__ABOUT THIS TASK__. When you have gone through the records below, state only how many lines include the word "itself".

(MATERIAL PROVIDED begins)

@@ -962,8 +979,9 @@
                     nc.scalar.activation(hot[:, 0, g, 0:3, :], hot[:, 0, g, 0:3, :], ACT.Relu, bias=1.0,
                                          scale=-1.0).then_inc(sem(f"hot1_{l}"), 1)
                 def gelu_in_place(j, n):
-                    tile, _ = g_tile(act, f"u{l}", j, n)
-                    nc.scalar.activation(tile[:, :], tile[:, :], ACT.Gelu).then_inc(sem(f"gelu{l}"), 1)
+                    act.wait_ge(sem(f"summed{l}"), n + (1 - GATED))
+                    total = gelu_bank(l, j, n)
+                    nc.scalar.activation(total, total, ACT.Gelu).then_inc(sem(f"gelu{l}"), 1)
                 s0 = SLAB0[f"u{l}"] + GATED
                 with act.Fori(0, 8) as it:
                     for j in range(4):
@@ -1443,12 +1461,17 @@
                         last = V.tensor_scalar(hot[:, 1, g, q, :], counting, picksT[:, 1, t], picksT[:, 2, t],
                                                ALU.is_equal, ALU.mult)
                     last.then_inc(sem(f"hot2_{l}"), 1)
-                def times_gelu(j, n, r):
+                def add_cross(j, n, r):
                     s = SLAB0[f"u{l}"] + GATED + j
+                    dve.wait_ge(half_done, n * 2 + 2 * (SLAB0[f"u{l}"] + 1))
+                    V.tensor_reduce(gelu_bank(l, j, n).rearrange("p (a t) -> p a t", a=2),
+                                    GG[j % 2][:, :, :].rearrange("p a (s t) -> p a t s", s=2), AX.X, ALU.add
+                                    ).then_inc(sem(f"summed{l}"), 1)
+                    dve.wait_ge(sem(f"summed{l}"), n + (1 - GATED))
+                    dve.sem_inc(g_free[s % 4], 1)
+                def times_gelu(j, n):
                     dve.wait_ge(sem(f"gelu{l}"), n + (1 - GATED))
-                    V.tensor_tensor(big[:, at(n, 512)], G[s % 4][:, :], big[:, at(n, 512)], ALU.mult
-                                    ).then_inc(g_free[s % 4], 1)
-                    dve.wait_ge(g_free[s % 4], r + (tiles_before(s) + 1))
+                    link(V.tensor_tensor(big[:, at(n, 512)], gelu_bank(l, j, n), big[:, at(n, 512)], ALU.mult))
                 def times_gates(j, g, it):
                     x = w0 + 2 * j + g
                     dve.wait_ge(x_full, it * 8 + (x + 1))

(MATERIAL PROVIDED ends)
(MATERIAL PROVIDED begins)

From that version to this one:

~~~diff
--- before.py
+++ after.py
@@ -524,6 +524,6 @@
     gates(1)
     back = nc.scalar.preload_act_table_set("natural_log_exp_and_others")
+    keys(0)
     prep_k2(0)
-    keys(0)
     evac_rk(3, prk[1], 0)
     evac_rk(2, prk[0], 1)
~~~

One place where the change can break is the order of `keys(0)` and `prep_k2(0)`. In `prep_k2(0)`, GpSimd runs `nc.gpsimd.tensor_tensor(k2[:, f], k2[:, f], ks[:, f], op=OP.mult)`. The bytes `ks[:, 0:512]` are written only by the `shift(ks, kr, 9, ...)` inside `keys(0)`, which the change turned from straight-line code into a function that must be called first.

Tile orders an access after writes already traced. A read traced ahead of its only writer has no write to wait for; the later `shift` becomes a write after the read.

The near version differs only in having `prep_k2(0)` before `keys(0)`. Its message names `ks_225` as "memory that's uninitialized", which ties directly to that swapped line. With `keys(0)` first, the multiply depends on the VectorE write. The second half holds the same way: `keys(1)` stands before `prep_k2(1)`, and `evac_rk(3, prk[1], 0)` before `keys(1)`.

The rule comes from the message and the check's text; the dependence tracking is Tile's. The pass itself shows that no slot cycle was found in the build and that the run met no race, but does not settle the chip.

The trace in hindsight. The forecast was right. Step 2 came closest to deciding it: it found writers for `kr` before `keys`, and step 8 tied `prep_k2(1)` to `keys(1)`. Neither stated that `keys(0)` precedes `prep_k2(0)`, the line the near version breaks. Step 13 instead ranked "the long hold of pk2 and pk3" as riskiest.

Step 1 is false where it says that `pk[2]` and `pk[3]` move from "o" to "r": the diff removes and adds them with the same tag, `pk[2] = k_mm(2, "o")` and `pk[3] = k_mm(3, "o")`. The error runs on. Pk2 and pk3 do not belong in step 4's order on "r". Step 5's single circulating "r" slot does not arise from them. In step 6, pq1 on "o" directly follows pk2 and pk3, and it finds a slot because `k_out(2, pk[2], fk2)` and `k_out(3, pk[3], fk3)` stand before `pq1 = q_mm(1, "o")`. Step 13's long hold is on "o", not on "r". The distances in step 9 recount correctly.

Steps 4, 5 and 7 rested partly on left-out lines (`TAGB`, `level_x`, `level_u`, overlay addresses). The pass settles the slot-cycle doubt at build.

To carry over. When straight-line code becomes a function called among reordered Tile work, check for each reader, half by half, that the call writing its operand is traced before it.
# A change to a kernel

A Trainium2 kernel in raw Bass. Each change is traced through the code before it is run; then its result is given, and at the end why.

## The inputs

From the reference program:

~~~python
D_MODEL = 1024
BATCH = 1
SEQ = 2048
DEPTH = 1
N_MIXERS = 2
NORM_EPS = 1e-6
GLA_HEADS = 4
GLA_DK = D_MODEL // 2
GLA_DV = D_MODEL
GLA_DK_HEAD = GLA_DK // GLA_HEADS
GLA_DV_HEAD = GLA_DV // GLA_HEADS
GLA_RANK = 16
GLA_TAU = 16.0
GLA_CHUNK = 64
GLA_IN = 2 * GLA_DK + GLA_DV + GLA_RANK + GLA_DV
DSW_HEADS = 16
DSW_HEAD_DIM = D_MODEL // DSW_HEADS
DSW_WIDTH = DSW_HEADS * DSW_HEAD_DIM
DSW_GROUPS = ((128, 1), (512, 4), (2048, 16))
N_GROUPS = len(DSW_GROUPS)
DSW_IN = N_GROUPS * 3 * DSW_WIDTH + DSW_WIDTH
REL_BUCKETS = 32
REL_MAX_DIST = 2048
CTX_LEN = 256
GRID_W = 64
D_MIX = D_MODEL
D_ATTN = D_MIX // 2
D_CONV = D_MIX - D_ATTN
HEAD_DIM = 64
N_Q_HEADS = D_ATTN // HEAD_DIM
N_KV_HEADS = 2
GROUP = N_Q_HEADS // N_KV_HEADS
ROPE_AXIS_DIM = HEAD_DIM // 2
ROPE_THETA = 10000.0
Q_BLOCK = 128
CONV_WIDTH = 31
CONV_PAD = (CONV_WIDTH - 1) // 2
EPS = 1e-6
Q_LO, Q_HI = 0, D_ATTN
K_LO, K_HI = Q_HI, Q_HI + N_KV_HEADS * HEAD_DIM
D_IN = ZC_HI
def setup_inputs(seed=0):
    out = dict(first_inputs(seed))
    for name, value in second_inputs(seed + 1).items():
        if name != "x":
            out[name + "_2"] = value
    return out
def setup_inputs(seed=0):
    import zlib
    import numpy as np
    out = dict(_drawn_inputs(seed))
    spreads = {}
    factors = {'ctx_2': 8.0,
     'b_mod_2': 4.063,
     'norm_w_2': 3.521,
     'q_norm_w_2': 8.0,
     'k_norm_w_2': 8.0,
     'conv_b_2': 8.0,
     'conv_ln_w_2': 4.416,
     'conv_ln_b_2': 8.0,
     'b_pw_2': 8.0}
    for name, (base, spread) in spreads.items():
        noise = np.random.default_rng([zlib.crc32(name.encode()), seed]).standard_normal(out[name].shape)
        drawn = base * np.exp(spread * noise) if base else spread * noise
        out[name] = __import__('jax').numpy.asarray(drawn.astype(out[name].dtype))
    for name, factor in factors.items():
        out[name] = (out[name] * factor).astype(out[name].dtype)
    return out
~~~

(MATERIAL PROVIDED ends)
(MATERIAL PROVIDED begins)

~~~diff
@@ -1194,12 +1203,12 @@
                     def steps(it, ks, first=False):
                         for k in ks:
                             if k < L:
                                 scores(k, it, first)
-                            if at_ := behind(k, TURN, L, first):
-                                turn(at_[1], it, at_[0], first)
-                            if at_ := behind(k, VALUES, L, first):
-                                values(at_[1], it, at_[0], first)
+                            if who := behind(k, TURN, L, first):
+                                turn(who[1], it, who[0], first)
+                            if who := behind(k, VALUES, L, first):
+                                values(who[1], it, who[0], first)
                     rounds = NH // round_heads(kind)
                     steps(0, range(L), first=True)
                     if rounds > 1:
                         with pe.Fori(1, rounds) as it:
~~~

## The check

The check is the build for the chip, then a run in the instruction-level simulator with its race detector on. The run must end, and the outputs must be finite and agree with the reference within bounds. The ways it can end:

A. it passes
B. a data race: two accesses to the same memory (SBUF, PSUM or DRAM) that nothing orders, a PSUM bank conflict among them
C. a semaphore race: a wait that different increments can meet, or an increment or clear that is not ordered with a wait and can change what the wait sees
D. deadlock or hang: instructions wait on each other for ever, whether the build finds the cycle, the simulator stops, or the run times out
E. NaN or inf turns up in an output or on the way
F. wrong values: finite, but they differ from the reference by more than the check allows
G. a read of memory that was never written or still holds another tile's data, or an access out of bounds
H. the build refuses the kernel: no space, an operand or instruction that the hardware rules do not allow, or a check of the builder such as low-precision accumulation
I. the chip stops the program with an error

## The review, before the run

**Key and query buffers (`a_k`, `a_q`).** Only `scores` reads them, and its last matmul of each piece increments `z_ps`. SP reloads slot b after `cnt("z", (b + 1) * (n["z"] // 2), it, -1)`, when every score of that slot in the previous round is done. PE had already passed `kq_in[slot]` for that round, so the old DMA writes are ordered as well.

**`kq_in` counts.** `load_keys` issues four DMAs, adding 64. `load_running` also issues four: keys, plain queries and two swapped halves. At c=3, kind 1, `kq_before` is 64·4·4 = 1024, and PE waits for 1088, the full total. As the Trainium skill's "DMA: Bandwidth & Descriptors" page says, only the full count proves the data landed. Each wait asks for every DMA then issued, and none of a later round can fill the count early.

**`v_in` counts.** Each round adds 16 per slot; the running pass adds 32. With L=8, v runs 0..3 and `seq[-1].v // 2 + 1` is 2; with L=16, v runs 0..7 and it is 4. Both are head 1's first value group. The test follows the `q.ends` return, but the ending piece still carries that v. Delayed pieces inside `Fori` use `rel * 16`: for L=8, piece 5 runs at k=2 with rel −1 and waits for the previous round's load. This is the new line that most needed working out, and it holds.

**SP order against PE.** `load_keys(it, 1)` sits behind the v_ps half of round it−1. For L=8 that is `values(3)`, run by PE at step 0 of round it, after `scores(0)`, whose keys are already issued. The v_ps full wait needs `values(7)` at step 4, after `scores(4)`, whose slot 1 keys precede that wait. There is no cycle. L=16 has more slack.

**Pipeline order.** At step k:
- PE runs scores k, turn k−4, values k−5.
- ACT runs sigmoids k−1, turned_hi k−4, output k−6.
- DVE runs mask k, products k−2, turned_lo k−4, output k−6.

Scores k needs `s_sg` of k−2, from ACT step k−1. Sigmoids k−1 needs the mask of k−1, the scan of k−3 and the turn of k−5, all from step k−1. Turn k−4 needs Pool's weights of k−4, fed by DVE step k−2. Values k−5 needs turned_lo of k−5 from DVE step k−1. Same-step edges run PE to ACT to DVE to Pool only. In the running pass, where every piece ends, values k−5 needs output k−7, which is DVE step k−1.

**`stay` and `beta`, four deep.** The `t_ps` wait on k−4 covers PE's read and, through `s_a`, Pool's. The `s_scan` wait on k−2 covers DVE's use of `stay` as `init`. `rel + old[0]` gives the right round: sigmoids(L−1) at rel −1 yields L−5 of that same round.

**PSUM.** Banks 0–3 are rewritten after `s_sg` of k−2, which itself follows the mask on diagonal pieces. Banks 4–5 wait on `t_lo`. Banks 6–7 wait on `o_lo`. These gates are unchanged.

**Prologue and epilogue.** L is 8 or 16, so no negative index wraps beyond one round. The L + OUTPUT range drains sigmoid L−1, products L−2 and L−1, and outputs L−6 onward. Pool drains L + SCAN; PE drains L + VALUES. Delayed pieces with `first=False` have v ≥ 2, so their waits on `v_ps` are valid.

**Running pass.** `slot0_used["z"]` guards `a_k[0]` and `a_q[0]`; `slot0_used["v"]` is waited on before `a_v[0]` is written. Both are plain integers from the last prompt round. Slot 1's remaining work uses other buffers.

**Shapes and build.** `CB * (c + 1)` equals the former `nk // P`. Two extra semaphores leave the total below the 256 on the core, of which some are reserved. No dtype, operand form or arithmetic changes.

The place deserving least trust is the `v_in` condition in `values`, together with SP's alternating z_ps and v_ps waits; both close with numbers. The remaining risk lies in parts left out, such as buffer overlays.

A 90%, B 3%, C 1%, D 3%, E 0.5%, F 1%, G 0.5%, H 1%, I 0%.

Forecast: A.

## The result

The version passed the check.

(MATERIAL PROVIDED ends)

__TASK SOLUTION__. 2